Retype the entries below without any change.

[Items from a dataset]
-------
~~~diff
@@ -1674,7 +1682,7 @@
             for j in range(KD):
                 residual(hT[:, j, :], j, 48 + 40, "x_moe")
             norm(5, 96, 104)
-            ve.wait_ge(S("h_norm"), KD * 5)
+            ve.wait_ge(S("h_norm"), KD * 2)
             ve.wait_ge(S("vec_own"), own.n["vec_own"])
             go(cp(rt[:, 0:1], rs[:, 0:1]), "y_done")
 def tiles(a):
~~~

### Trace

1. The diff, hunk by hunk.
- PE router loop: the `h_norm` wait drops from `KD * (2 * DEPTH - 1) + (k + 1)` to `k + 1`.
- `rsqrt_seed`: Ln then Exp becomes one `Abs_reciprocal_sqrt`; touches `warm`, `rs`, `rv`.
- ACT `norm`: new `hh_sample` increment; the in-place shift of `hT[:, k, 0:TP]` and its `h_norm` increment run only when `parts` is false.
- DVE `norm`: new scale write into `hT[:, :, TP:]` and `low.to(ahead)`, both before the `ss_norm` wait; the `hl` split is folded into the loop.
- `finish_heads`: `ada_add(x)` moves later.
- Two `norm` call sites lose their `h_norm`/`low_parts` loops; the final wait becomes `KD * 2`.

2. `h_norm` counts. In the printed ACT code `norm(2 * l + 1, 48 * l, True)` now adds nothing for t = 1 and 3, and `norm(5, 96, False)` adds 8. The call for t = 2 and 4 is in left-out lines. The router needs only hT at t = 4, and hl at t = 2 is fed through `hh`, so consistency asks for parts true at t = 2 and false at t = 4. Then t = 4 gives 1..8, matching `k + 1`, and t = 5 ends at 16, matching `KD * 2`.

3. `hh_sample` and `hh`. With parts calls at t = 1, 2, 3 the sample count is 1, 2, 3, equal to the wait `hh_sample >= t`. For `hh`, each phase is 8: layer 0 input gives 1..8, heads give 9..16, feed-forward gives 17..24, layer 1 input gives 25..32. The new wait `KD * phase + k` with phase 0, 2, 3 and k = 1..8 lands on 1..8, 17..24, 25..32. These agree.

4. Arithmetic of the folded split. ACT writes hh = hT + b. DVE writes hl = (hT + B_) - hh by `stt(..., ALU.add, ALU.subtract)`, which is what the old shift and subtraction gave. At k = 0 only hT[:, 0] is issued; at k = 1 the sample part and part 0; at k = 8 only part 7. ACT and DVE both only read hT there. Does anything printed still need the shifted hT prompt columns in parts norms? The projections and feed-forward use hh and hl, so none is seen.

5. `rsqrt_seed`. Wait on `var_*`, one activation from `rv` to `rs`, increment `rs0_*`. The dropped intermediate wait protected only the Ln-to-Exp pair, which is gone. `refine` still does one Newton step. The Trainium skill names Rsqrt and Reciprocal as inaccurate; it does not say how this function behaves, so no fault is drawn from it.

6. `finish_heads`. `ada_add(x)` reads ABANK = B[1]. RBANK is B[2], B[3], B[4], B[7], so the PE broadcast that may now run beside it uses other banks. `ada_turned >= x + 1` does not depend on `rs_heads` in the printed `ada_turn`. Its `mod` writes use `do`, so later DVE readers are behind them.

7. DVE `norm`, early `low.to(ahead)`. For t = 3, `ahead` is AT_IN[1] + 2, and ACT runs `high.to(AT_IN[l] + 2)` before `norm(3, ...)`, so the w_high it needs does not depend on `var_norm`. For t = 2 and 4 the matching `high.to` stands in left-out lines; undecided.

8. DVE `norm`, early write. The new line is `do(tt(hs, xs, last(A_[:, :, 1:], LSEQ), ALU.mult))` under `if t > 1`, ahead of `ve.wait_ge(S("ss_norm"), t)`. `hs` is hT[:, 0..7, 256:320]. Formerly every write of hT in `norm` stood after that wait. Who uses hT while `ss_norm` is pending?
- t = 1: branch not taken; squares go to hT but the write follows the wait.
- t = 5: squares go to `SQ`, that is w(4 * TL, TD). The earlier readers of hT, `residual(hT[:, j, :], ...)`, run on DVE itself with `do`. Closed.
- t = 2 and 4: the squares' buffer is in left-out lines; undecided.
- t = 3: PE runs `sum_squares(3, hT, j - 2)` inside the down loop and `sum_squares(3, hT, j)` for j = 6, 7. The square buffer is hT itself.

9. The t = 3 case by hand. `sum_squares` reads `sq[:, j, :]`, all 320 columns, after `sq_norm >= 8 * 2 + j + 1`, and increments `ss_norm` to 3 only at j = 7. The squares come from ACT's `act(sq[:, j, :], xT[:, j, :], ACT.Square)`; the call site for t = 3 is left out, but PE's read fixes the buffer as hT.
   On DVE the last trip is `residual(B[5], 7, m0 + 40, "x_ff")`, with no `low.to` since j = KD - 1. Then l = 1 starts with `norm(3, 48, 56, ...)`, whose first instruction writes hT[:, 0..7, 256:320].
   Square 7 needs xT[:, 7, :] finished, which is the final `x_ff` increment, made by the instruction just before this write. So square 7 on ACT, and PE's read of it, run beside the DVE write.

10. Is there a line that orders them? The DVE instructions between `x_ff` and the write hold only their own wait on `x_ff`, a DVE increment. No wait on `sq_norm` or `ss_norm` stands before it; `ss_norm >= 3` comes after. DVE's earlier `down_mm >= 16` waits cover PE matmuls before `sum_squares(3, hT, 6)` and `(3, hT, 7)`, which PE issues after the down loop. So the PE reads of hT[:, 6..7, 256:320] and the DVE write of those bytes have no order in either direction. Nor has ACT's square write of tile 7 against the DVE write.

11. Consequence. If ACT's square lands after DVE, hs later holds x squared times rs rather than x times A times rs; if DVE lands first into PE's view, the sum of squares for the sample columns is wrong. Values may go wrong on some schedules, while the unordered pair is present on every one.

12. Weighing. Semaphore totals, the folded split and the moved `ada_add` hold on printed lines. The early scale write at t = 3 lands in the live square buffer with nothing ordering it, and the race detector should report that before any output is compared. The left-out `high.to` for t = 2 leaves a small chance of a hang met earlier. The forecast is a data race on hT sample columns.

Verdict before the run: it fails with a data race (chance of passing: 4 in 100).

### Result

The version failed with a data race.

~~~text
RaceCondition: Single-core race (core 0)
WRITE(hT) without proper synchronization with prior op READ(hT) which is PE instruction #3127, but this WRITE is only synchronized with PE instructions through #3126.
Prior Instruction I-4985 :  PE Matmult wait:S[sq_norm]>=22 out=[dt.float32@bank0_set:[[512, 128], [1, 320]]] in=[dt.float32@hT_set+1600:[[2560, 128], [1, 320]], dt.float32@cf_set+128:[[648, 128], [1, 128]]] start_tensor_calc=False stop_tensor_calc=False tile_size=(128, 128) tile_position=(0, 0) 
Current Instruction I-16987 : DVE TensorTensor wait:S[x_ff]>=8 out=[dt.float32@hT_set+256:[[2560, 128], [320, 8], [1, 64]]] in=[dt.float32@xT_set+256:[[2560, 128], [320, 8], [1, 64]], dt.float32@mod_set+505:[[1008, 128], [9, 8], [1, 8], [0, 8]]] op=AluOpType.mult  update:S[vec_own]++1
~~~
-------
[Reply]
~~~diff
@@ -1674,7 +1682,7 @@
             for j in range(KD):
                 residual(hT[:, j, :], j, 48 + 40, "x_moe")
             norm(5, 96, 104)
-            ve.wait_ge(S("h_norm"), KD * 5)
+            ve.wait_ge(S("h_norm"), KD * 2)
             ve.wait_ge(S("vec_own"), own.n["vec_own"])
             go(cp(rt[:, 0:1], rs[:, 0:1]), "y_done")
 def tiles(a):
~~~

### Trace

1. The diff, hunk by hunk.
- PE router loop: the `h_norm` wait drops from `KD * (2 * DEPTH - 1) + (k + 1)` to `k + 1`.
- `rsqrt_seed`: Ln then Exp becomes one `Abs_reciprocal_sqrt`; touches `warm`, `rs`, `rv`.
- ACT `norm`: new `hh_sample` increment; the in-place shift of `hT[:, k, 0:TP]` and its `h_norm` increment run only when `parts` is false.
- DVE `norm`: new scale write into `hT[:, :, TP:]` and `low.to(ahead)`, both before the `ss_norm` wait; the `hl` split is folded into the loop.
- `finish_heads`: `ada_add(x)` moves later.
- Two `norm` call sites lose their `h_norm`/`low_parts` loops; the final wait becomes `KD * 2`.

2. `h_norm` counts. In the printed ACT code `norm(2 * l + 1, 48 * l, True)` now adds nothing for t = 1 and 3, and `norm(5, 96, False)` adds 8. The call for t = 2 and 4 is in left-out lines. The router needs only hT at t = 4, and hl at t = 2 is fed through `hh`, so consistency asks for parts true at t = 2 and false at t = 4. Then t = 4 gives 1..8, matching `k + 1`, and t = 5 ends at 16, matching `KD * 2`.

3. `hh_sample` and `hh`. With parts calls at t = 1, 2, 3 the sample count is 1, 2, 3, equal to the wait `hh_sample >= t`. For `hh`, each phase is 8: layer 0 input gives 1..8, heads give 9..16, feed-forward gives 17..24, layer 1 input gives 25..32. The new wait `KD * phase + k` with phase 0, 2, 3 and k = 1..8 lands on 1..8, 17..24, 25..32. These agree.

4. Arithmetic of the folded split. ACT writes hh = hT + b. DVE writes hl = (hT + B_) - hh by `stt(..., ALU.add, ALU.subtract)`, which is what the old shift and subtraction gave. At k = 0 only hT[:, 0] is issued; at k = 1 the sample part and part 0; at k = 8 only part 7. ACT and DVE both only read hT there. Does anything printed still need the shifted hT prompt columns in parts norms? The projections and feed-forward use hh and hl, so none is seen.

5. `rsqrt_seed`. Wait on `var_*`, one activation from `rv` to `rs`, increment `rs0_*`. The dropped intermediate wait protected only the Ln-to-Exp pair, which is gone. `refine` still does one Newton step. The Trainium skill names Rsqrt and Reciprocal as inaccurate; it does not say how this function behaves, so no fault is drawn from it.

6. `finish_heads`. `ada_add(x)` reads ABANK = B[1]. RBANK is B[2], B[3], B[4], B[7], so the PE broadcast that may now run beside it uses other banks. `ada_turned >= x + 1` does not depend on `rs_heads` in the printed `ada_turn`. Its `mod` writes use `do`, so later DVE readers are behind them.

7. DVE `norm`, early `low.to(ahead)`. For t = 3, `ahead` is AT_IN[1] + 2, and ACT runs `high.to(AT_IN[l] + 2)` before `norm(3, ...)`, so the w_high it needs does not depend on `var_norm`. For t = 2 and 4 the matching `high.to` stands in left-out lines; undecided.

8. DVE `norm`, early write. The new line is `do(tt(hs, xs, last(A_[:, :, 1:], LSEQ), ALU.mult))` under `if t > 1`, ahead of `ve.wait_ge(S("ss_norm"), t)`. `hs` is hT[:, 0..7, 256:320]. Formerly every write of hT in `norm` stood after that wait. Who uses hT while `ss_norm` is pending?
- t = 1: branch not taken; squares go to hT but the write follows the wait.
- t = 5: squares go to `SQ`, that is w(4 * TL, TD). The earlier readers of hT, `residual(hT[:, j, :], ...)`, run on DVE itself with `do`. Closed.
- t = 2 and 4: the squares' buffer is in left-out lines; undecided.
- t = 3: PE runs `sum_squares(3, hT, j - 2)` inside the down loop and `sum_squares(3, hT, j)` for j = 6, 7. The square buffer is hT itself.

9. The t = 3 case by hand. `sum_squares` reads `sq[:, j, :]`, all 320 columns, after `sq_norm >= 8 * 2 + j + 1`, and increments `ss_norm` to 3 only at j = 7. The squares come from ACT's `act(sq[:, j, :], xT[:, j, :], ACT.Square)`; the call site for t = 3 is left out, but PE's read fixes the buffer as hT.
   On DVE the last trip is `residual(B[5], 7, m0 + 40, "x_ff")`, with no `low.to` since j = KD - 1. Then l = 1 starts with `norm(3, 48, 56, ...)`, whose first instruction writes hT[:, 0..7, 256:320].
   Square 7 needs xT[:, 7, :] finished, which is the final `x_ff` increment, made by the instruction just before this write. So square 7 on ACT, and PE's read of it, run beside the DVE write.

10. Is there a line that orders them? The DVE instructions between `x_ff` and the write hold only their own wait on `x_ff`, a DVE increment. No wait on `sq_norm` or `ss_norm` stands before it; `ss_norm >= 3` comes after. DVE's earlier `down_mm >= 16` waits cover PE matmuls before `sum_squares(3, hT, 6)` and `(3, hT, 7)`, which PE issues after the down loop. So the PE reads of hT[:, 6..7, 256:320] and the DVE write of those bytes have no order in either direction. Nor has ACT's square write of tile 7 against the DVE write.

11. Consequence. If ACT's square lands after DVE, hs later holds x squared times rs rather than x times A times rs; if DVE lands first into PE's view, the sum of squares for the sample columns is wrong. Values may go wrong on some schedules, while the unordered pair is present on every one.

12. Weighing. Semaphore totals, the folded split and the moved `ada_add` hold on printed lines. The early scale write at t = 3 lands in the live square buffer with nothing ordering it, and the race detector should report that before any output is compared. The left-out `high.to` for t = 2 leaves a small chance of a hang met earlier. The forecast is a data race on hT sample columns.

Verdict before the run: it fails with a data race (chance of passing: 4 in 100).

### Result

The version failed with a data race.

~~~text
RaceCondition: Single-core race (core 0)
WRITE(hT) without proper synchronization with prior op READ(hT) which is PE instruction #3127, but this WRITE is only synchronized with PE instructions through #3126.
Prior Instruction I-4985 :  PE Matmult wait:S[sq_norm]>=22 out=[dt.float32@bank0_set:[[512, 128], [1, 320]]] in=[dt.float32@hT_set+1600:[[2560, 128], [1, 320]], dt.float32@cf_set+128:[[648, 128], [1, 128]]] start_tensor_calc=False stop_tensor_calc=False tile_size=(128, 128) tile_position=(0, 0) 
Current Instruction I-16987 : DVE TensorTensor wait:S[x_ff]>=8 out=[dt.float32@hT_set+256:[[2560, 128], [320, 8], [1, 64]]] in=[dt.float32@xT_set+256:[[2560, 128], [320, 8], [1, 64]], dt.float32@mod_set+505:[[1008, 128], [9, 8], [1, 8], [0, 8]]] op=AluOpType.mult  update:S[vec_own]++1
~~~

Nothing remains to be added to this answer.